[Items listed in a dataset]
※

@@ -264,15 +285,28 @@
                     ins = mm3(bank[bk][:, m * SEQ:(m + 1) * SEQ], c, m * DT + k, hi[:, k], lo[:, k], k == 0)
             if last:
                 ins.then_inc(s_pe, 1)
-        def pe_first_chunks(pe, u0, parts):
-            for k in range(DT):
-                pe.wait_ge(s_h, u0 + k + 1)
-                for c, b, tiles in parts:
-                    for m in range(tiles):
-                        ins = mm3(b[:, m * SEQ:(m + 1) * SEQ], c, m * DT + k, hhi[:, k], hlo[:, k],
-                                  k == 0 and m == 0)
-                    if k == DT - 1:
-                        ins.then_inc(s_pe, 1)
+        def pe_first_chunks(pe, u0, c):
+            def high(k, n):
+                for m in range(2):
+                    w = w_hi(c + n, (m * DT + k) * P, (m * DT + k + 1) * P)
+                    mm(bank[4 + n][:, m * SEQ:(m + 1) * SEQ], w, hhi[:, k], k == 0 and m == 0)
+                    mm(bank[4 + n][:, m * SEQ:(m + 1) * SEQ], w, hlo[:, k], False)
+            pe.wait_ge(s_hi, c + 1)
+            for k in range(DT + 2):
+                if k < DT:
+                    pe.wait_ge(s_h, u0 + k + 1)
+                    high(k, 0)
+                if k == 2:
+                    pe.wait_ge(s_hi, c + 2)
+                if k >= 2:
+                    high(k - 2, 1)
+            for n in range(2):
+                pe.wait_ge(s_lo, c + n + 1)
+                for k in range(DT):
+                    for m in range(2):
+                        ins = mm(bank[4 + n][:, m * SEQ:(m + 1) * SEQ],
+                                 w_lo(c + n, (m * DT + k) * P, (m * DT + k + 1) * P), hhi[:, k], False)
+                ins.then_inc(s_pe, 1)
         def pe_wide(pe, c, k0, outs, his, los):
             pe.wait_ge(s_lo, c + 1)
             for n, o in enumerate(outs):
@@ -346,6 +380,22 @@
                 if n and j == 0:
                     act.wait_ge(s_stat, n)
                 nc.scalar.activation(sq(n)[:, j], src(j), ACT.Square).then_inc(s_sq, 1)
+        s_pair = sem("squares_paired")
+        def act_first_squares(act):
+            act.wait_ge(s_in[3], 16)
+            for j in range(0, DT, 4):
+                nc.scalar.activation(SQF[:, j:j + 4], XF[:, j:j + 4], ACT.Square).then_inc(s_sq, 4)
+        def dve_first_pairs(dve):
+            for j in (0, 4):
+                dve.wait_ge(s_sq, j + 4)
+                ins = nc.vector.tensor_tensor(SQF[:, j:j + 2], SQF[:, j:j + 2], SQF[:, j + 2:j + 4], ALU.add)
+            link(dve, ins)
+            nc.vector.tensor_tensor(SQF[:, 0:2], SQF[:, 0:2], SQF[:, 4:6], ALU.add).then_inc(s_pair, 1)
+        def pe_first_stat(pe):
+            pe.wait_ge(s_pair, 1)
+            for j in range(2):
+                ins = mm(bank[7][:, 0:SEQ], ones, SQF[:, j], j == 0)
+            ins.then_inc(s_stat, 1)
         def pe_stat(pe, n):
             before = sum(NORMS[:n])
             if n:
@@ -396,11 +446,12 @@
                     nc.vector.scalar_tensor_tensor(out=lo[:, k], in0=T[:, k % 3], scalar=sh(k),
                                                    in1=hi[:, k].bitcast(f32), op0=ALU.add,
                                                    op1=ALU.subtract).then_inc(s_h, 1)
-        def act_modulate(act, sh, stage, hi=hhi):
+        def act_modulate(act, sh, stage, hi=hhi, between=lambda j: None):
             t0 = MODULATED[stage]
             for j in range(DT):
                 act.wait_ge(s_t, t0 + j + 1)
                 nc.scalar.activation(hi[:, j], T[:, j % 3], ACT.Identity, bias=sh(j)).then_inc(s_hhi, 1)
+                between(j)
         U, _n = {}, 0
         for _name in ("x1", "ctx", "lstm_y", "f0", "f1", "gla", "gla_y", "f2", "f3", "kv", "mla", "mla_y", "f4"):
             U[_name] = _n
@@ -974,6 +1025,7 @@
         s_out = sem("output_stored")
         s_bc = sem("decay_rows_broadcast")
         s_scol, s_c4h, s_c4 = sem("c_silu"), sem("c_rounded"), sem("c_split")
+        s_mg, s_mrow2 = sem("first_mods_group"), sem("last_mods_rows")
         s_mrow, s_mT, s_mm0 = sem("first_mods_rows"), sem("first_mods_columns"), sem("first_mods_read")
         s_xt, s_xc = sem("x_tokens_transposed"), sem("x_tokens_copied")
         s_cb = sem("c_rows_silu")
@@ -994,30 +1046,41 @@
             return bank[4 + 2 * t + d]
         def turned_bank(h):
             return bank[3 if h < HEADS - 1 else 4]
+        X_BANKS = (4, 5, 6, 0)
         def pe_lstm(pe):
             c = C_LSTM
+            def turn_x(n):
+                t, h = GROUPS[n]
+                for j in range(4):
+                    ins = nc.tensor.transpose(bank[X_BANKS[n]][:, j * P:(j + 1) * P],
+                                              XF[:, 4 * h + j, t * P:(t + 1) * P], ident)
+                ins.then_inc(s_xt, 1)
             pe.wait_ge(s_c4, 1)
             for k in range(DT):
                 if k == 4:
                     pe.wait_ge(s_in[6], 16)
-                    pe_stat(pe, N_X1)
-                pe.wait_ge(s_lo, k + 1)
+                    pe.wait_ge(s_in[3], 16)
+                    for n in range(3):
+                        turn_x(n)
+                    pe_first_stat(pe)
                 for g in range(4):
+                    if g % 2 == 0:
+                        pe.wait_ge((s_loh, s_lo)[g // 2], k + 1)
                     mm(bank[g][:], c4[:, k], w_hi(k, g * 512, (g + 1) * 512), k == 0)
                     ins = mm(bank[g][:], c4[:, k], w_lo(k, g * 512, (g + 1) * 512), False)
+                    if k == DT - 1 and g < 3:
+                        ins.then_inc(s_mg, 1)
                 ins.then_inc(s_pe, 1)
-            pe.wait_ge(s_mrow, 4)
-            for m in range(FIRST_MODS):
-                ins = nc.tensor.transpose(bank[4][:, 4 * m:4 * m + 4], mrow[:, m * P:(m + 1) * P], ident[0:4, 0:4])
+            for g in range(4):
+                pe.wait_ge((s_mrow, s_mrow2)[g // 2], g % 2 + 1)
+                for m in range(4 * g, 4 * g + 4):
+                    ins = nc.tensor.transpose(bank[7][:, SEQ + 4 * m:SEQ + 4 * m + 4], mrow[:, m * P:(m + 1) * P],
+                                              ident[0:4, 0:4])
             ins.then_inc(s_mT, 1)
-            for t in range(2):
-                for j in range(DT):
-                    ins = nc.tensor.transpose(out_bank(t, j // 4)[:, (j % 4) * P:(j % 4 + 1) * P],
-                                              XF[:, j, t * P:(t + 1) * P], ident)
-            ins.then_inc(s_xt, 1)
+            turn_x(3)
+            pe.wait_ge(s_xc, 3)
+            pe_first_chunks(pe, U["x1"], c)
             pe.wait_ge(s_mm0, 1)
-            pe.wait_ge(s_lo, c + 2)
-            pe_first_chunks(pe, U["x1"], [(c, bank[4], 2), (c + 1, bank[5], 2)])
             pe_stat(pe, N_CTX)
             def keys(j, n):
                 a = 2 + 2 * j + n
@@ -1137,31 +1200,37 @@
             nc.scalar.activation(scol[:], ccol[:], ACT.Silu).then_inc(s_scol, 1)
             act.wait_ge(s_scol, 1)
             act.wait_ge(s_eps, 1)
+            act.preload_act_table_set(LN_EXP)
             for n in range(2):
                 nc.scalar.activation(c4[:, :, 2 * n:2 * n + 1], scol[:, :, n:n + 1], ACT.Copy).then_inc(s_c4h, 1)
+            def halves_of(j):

※

▸ WHAT THE EXERCISE ASKS:
Repeat exactly the lines from the first line of the records above through the line containing "w = w_hi(c +", both included, and nothing else.

▸ SOLUTION FOR THIS PROBLEM:
@@ -264,15 +285,28 @@
                     ins = mm3(bank[bk][:, m * SEQ:(m + 1) * SEQ], c, m * DT + k, hi[:, k], lo[:, k], k == 0)
             if last:
                 ins.then_inc(s_pe, 1)
-        def pe_first_chunks(pe, u0, parts):
-            for k in range(DT):
-                pe.wait_ge(s_h, u0 + k + 1)
-                for c, b, tiles in parts:
-                    for m in range(tiles):
-                        ins = mm3(b[:, m * SEQ:(m + 1) * SEQ], c, m * DT + k, hhi[:, k], hlo[:, k],
-                                  k == 0 and m == 0)
-                    if k == DT - 1:
-                        ins.then_inc(s_pe, 1)
+        def pe_first_chunks(pe, u0, c):
+            def high(k, n):
+                for m in range(2):
+                    w = w_hi(c + n, (m * DT + k) * P, (m * DT + k + 1) * P)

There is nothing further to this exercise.